_BRIEF_: Every record that follows should appear again in your answer, exactly the same.

_DATA RECORDS_:

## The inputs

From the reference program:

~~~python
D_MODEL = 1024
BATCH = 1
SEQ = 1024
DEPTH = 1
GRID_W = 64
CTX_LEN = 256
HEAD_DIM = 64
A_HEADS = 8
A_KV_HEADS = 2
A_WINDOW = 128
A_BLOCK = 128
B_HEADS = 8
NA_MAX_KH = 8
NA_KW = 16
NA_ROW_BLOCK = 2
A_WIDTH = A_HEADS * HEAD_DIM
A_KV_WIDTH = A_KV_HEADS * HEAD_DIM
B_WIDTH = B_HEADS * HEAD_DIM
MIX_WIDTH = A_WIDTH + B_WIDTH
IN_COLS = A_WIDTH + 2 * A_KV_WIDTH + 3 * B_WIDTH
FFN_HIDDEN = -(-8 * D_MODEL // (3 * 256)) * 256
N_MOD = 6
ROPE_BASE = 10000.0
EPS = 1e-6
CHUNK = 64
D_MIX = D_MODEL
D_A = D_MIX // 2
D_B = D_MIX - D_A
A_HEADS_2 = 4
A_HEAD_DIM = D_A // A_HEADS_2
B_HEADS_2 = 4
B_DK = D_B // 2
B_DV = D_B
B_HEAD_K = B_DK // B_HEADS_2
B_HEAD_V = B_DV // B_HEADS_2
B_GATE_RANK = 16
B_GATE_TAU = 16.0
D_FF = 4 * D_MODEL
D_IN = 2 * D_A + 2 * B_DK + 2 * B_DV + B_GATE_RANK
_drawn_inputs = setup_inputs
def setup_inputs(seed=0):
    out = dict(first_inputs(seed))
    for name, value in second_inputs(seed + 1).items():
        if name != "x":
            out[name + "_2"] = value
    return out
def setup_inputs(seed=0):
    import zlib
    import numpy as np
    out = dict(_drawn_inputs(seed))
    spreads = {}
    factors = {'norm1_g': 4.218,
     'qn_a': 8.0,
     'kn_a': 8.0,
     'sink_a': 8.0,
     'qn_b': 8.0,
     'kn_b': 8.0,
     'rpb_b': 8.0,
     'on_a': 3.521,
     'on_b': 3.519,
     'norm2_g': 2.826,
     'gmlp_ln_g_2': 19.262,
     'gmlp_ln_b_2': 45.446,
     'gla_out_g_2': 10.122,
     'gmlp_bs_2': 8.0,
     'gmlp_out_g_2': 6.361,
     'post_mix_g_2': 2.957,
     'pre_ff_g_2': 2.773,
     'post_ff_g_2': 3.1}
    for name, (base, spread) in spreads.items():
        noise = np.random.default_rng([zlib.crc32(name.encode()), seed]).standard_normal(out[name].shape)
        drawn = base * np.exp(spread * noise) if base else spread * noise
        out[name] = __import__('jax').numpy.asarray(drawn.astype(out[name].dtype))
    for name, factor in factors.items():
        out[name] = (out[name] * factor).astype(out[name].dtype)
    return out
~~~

_RESPONSE TO THE EXERCISE_:
## The inputs

From the reference program:

~~~python
D_MODEL = 1024
BATCH = 1
SEQ = 1024
DEPTH = 1
GRID_W = 64
CTX_LEN = 256
HEAD_DIM = 64
A_HEADS = 8
A_KV_HEADS = 2
A_WINDOW = 128
A_BLOCK = 128
B_HEADS = 8
NA_MAX_KH = 8
NA_KW = 16
NA_ROW_BLOCK = 2
A_WIDTH = A_HEADS * HEAD_DIM
A_KV_WIDTH = A_KV_HEADS * HEAD_DIM
B_WIDTH = B_HEADS * HEAD_DIM
MIX_WIDTH = A_WIDTH + B_WIDTH
IN_COLS = A_WIDTH + 2 * A_KV_WIDTH + 3 * B_WIDTH
FFN_HIDDEN = -(-8 * D_MODEL // (3 * 256)) * 256
N_MOD = 6
ROPE_BASE = 10000.0
EPS = 1e-6
CHUNK = 64
D_MIX = D_MODEL
D_A = D_MIX // 2
D_B = D_MIX - D_A
A_HEADS_2 = 4
A_HEAD_DIM = D_A // A_HEADS_2
B_HEADS_2 = 4
B_DK = D_B // 2
B_DV = D_B
B_HEAD_K = B_DK // B_HEADS_2
B_HEAD_V = B_DV // B_HEADS_2
B_GATE_RANK = 16
B_GATE_TAU = 16.0
D_FF = 4 * D_MODEL
D_IN = 2 * D_A + 2 * B_DK + 2 * B_DV + B_GATE_RANK
_drawn_inputs = setup_inputs
def setup_inputs(seed=0):
    out = dict(first_inputs(seed))
    for name, value in second_inputs(seed + 1).items():
        if name != "x":
            out[name + "_2"] = value
    return out
def setup_inputs(seed=0):
    import zlib
    import numpy as np
    out = dict(_drawn_inputs(seed))
    spreads = {}
    factors = {'norm1_g': 4.218,
     'qn_a': 8.0,
     'kn_a': 8.0,
     'sink_a': 8.0,
     'qn_b': 8.0,
     'kn_b': 8.0,
     'rpb_b': 8.0,
     'on_a': 3.521,
     'on_b': 3.519,
     'norm2_g': 2.826,
     'gmlp_ln_g_2': 19.262,
     'gmlp_ln_b_2': 45.446,
     'gla_out_g_2': 10.122,
     'gmlp_bs_2': 8.0,
     'gmlp_out_g_2': 6.361,
     'post_mix_g_2': 2.957,
     'pre_ff_g_2': 2.773,
     'post_ff_g_2': 3.1}
    for name, (base, spread) in spreads.items():
        noise = np.random.default_rng([zlib.crc32(name.encode()), seed]).standard_normal(out[name].shape)
        drawn = base * np.exp(spread * noise) if base else spread * noise
        out[name] = __import__('jax').numpy.asarray(drawn.astype(out[name].dtype))
    for name, factor in factors.items():
        out[name] = (out[name] * factor).astype(out[name].dtype)
    return out
~~~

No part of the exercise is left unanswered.